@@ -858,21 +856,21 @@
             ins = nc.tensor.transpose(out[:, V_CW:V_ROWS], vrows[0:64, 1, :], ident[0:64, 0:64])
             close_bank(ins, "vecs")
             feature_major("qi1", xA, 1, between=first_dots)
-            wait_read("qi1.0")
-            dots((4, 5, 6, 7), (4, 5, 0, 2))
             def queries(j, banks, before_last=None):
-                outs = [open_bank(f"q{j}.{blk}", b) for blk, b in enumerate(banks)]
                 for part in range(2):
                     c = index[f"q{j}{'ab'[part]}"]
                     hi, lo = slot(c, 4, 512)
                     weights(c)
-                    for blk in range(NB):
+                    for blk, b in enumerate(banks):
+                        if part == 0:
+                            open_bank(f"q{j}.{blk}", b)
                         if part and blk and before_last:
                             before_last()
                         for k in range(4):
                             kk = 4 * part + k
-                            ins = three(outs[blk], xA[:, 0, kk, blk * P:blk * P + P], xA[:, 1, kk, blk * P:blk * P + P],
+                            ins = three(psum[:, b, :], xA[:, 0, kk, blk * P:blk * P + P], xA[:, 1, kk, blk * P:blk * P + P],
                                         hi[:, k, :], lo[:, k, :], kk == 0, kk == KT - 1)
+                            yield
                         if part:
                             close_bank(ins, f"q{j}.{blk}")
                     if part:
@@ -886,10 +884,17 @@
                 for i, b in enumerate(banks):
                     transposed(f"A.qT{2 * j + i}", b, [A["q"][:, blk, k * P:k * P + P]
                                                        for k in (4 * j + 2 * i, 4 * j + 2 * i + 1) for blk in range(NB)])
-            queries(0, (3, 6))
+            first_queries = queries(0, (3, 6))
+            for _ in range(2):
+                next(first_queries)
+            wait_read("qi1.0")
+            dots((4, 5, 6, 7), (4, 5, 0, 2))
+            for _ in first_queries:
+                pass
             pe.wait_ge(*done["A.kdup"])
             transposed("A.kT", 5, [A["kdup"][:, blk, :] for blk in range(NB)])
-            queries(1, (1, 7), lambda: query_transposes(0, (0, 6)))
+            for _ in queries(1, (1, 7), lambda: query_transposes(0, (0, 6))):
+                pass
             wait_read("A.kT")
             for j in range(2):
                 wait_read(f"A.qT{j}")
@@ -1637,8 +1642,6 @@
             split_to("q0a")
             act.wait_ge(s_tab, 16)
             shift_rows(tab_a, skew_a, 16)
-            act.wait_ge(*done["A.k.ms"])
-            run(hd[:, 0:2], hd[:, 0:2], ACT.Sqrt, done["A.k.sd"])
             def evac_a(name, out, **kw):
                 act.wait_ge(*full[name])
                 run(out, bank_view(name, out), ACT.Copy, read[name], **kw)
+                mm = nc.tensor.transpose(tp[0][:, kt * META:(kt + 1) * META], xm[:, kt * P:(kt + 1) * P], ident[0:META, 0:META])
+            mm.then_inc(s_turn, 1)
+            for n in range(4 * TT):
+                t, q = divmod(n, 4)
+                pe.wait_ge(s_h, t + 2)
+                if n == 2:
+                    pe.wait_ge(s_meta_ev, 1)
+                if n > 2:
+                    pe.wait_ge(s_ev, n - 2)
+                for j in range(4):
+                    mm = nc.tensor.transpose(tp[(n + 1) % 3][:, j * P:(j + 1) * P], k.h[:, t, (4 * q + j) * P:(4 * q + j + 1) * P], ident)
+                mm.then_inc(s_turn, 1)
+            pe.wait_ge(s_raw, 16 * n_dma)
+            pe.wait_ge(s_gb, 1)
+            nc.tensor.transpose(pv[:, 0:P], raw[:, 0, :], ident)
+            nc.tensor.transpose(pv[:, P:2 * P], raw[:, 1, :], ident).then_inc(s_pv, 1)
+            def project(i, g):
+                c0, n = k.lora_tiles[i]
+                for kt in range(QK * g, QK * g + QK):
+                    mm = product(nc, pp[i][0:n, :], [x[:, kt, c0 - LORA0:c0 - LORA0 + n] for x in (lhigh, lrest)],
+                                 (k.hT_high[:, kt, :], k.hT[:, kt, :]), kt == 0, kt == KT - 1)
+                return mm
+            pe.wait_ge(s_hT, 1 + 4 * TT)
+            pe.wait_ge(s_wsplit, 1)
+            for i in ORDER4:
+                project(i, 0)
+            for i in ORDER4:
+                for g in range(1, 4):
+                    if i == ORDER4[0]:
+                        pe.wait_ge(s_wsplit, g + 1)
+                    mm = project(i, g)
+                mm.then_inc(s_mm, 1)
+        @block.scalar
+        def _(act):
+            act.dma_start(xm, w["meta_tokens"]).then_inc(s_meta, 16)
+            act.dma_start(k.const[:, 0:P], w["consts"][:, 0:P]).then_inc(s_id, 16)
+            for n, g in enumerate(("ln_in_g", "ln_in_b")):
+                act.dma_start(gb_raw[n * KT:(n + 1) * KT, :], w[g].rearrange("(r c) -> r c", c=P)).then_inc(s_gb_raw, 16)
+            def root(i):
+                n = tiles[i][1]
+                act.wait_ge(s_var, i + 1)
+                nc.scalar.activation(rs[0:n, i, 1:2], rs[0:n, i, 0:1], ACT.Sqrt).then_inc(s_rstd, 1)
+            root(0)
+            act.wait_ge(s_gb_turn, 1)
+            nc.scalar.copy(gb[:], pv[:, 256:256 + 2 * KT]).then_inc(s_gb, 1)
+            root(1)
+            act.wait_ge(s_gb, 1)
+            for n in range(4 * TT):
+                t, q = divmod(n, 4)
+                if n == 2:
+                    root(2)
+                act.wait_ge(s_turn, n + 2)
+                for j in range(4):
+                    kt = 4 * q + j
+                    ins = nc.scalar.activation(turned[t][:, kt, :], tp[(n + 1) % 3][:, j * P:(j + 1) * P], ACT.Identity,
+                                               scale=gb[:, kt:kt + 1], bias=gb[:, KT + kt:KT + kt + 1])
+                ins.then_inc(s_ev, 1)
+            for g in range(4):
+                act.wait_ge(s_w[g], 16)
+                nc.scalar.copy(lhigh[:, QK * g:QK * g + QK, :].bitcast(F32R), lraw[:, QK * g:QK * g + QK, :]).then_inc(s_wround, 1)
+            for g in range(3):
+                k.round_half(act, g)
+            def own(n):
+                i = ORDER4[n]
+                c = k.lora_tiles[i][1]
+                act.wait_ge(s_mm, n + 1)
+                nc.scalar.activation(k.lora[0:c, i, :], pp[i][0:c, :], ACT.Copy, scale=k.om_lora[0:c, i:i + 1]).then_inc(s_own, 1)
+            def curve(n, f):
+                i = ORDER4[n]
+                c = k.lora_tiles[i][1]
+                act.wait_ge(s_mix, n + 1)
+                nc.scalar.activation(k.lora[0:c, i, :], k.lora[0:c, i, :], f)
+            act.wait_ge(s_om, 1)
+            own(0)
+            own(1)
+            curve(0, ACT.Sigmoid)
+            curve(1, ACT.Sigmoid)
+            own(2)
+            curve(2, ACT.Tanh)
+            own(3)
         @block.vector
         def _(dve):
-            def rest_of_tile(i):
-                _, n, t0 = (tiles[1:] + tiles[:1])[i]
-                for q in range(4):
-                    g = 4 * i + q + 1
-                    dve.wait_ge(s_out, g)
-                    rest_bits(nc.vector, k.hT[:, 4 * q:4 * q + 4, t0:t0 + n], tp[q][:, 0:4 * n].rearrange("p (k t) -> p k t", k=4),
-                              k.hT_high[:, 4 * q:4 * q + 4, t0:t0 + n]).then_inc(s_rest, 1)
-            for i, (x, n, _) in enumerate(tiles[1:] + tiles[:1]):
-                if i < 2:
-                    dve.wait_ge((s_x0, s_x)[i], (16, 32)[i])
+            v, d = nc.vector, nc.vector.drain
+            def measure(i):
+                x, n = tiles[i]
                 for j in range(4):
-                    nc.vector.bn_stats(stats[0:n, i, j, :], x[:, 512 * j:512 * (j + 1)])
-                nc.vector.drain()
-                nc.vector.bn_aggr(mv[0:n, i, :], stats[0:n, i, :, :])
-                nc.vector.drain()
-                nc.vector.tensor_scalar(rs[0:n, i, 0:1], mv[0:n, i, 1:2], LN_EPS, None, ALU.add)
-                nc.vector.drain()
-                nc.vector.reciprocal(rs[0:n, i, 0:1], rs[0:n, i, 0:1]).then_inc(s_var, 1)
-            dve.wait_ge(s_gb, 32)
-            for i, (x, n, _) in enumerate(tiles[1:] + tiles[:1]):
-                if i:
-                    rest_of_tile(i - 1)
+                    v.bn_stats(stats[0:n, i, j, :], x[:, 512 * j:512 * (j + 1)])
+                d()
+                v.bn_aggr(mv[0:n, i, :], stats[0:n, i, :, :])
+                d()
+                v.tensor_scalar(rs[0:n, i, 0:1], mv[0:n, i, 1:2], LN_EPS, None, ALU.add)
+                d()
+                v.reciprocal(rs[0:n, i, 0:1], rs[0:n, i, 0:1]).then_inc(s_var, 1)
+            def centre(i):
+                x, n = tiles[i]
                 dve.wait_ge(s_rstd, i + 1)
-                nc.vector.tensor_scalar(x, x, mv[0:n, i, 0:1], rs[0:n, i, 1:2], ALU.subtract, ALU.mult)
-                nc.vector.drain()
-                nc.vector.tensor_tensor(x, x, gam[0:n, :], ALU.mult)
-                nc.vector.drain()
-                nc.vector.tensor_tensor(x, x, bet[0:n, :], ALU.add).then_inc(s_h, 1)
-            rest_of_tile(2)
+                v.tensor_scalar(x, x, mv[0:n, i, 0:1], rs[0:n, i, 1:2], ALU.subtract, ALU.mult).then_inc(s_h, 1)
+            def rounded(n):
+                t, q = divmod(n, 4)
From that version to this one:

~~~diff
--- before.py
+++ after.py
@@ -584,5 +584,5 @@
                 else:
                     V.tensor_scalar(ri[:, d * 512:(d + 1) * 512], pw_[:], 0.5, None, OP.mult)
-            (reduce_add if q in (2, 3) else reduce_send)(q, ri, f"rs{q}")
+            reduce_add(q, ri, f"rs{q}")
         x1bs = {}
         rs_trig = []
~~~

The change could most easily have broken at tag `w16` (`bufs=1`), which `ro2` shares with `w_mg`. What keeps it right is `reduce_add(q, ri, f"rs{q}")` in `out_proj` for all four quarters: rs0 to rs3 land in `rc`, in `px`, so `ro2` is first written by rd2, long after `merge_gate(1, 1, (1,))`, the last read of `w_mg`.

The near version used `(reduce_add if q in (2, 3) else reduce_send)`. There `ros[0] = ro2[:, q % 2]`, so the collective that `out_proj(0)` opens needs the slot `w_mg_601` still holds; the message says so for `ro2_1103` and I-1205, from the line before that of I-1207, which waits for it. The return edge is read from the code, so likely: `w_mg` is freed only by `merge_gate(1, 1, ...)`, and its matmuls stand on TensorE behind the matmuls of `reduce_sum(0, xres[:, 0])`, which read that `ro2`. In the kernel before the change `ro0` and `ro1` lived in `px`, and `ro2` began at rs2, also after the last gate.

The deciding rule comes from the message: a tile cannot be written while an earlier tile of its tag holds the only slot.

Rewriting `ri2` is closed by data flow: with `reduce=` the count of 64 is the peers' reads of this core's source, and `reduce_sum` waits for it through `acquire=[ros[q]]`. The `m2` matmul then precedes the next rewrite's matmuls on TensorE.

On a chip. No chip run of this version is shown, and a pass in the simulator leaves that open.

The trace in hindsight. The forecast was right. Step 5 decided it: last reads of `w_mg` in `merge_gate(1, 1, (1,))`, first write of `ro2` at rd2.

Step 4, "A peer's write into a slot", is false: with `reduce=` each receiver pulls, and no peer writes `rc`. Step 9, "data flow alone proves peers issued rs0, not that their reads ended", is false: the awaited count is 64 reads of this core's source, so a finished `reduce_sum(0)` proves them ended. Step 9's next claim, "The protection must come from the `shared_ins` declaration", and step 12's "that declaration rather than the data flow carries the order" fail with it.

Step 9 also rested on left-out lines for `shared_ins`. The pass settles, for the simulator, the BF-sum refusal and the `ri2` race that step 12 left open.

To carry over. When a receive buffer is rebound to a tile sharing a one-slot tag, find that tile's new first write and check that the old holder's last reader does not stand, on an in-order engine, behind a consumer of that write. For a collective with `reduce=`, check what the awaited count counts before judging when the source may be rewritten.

Instructions for the task:
Which lines hold the word "Sigmoid"? Copy each of them from the records.

Output for this exercise:
+            curve(0, ACT.Sigmoid)
+            curve(1, ACT.Sigmoid)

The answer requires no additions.